:: Work to complete ::
Give the lines below again exactly, starting with the line that holds "11. The moved" and going on through the line that holds "before the inner".

Data excerpts
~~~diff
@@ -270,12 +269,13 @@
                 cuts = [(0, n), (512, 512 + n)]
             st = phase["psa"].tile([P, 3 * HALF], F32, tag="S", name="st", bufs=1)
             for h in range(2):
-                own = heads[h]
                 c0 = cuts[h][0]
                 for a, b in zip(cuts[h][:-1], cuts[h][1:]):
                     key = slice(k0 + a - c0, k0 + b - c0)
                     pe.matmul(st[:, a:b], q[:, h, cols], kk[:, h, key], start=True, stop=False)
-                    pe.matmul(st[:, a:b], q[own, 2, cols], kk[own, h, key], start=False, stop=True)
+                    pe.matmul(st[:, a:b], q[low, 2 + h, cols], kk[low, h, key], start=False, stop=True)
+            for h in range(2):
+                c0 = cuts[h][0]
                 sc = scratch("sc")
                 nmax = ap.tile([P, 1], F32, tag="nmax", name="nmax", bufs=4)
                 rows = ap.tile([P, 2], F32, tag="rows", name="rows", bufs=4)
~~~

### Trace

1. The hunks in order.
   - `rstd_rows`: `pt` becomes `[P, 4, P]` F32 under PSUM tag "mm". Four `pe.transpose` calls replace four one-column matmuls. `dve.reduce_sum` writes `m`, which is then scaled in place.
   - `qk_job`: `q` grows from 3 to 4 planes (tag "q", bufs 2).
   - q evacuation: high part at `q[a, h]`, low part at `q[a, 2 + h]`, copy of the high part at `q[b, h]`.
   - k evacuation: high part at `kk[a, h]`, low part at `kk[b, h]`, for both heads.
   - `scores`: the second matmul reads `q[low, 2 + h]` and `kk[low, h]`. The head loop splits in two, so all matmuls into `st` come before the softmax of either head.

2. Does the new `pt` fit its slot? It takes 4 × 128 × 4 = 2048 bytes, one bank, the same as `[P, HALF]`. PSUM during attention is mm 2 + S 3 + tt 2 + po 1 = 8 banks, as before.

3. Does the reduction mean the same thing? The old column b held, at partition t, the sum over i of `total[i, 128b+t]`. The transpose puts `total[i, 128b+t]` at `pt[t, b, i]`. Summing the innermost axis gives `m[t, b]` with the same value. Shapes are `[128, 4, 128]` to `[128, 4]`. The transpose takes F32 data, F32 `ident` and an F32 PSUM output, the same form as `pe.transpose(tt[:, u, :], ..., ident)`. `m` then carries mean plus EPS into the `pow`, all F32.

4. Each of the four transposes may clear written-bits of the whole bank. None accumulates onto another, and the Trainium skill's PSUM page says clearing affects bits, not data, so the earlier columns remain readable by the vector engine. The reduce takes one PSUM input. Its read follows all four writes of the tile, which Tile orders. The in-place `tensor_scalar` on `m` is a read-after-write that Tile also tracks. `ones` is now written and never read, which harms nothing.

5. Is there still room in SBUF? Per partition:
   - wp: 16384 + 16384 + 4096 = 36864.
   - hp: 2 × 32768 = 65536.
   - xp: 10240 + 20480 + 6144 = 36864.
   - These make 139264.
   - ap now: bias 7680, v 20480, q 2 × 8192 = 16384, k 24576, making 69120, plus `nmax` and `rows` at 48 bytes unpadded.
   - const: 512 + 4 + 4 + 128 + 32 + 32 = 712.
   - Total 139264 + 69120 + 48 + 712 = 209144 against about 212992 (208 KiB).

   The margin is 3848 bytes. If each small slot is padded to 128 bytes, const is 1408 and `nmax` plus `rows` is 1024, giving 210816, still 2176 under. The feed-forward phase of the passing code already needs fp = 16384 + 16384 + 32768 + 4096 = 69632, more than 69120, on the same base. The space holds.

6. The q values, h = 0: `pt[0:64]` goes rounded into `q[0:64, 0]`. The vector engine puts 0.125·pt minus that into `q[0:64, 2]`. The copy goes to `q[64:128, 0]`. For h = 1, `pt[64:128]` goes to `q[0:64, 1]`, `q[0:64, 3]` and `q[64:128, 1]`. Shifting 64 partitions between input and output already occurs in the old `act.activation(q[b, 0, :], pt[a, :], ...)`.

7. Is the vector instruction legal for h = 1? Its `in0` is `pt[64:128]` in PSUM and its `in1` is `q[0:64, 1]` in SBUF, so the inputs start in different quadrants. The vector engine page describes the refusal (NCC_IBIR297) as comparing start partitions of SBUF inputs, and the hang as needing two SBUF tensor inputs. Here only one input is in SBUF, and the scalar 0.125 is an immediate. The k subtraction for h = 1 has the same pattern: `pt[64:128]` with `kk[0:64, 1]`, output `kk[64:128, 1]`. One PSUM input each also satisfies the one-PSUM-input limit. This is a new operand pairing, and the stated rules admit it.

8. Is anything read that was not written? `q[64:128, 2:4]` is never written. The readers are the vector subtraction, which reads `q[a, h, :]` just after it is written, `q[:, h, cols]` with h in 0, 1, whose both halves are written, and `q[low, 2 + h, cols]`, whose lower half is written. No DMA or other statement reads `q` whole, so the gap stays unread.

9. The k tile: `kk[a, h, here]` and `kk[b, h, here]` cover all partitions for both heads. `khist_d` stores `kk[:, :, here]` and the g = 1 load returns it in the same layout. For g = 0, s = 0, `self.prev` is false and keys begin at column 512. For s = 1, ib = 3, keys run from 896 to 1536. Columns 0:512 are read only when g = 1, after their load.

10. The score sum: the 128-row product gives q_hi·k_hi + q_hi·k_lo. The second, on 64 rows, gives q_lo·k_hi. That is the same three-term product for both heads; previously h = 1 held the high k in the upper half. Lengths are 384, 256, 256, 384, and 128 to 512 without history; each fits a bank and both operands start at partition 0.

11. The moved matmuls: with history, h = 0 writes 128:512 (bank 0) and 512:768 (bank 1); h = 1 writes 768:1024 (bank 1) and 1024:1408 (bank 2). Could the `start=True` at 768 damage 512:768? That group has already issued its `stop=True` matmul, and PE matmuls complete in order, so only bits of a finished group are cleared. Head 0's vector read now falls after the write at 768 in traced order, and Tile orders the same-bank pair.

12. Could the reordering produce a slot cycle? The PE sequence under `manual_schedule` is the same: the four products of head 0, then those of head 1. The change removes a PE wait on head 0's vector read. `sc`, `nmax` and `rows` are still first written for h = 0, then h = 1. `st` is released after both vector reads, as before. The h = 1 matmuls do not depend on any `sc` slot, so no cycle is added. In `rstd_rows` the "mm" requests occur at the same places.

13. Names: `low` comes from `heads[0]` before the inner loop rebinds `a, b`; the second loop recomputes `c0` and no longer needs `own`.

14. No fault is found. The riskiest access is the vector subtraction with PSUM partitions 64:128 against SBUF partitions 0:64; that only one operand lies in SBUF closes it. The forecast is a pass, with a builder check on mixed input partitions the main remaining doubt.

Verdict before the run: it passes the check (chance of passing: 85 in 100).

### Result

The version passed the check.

:: Exercise solution ::
11. The moved matmuls: with history, h = 0 writes 128:512 (bank 0) and 512:768 (bank 1); h = 1 writes 768:1024 (bank 1) and 1024:1408 (bank 2). Could the `start=True` at 768 damage 512:768? That group has already issued its `stop=True` matmul, and PE matmuls complete in order, so only bits of a finished group are cleared. Head 0's vector read now falls after the write at 768 in traced order, and Tile orders the same-bank pair.

12. Could the reordering produce a slot cycle? The PE sequence under `manual_schedule` is the same: the four products of head 0, then those of head 1. The change removes a PE wait on head 0's vector read. `sc`, `nmax` and `rows` are still first written for h = 0, then h = 1. `st` is released after both vector reads, as before. The h = 1 matmuls do not depend on any `sc` slot, so no cycle is added. In `rstd_rows` the "mm" requests occur at the same places.

13. Names: `low` comes from `heads[0]` before the inner loop rebinds `a, b`; the second loop recomputes `c0` and no longer needs `own`.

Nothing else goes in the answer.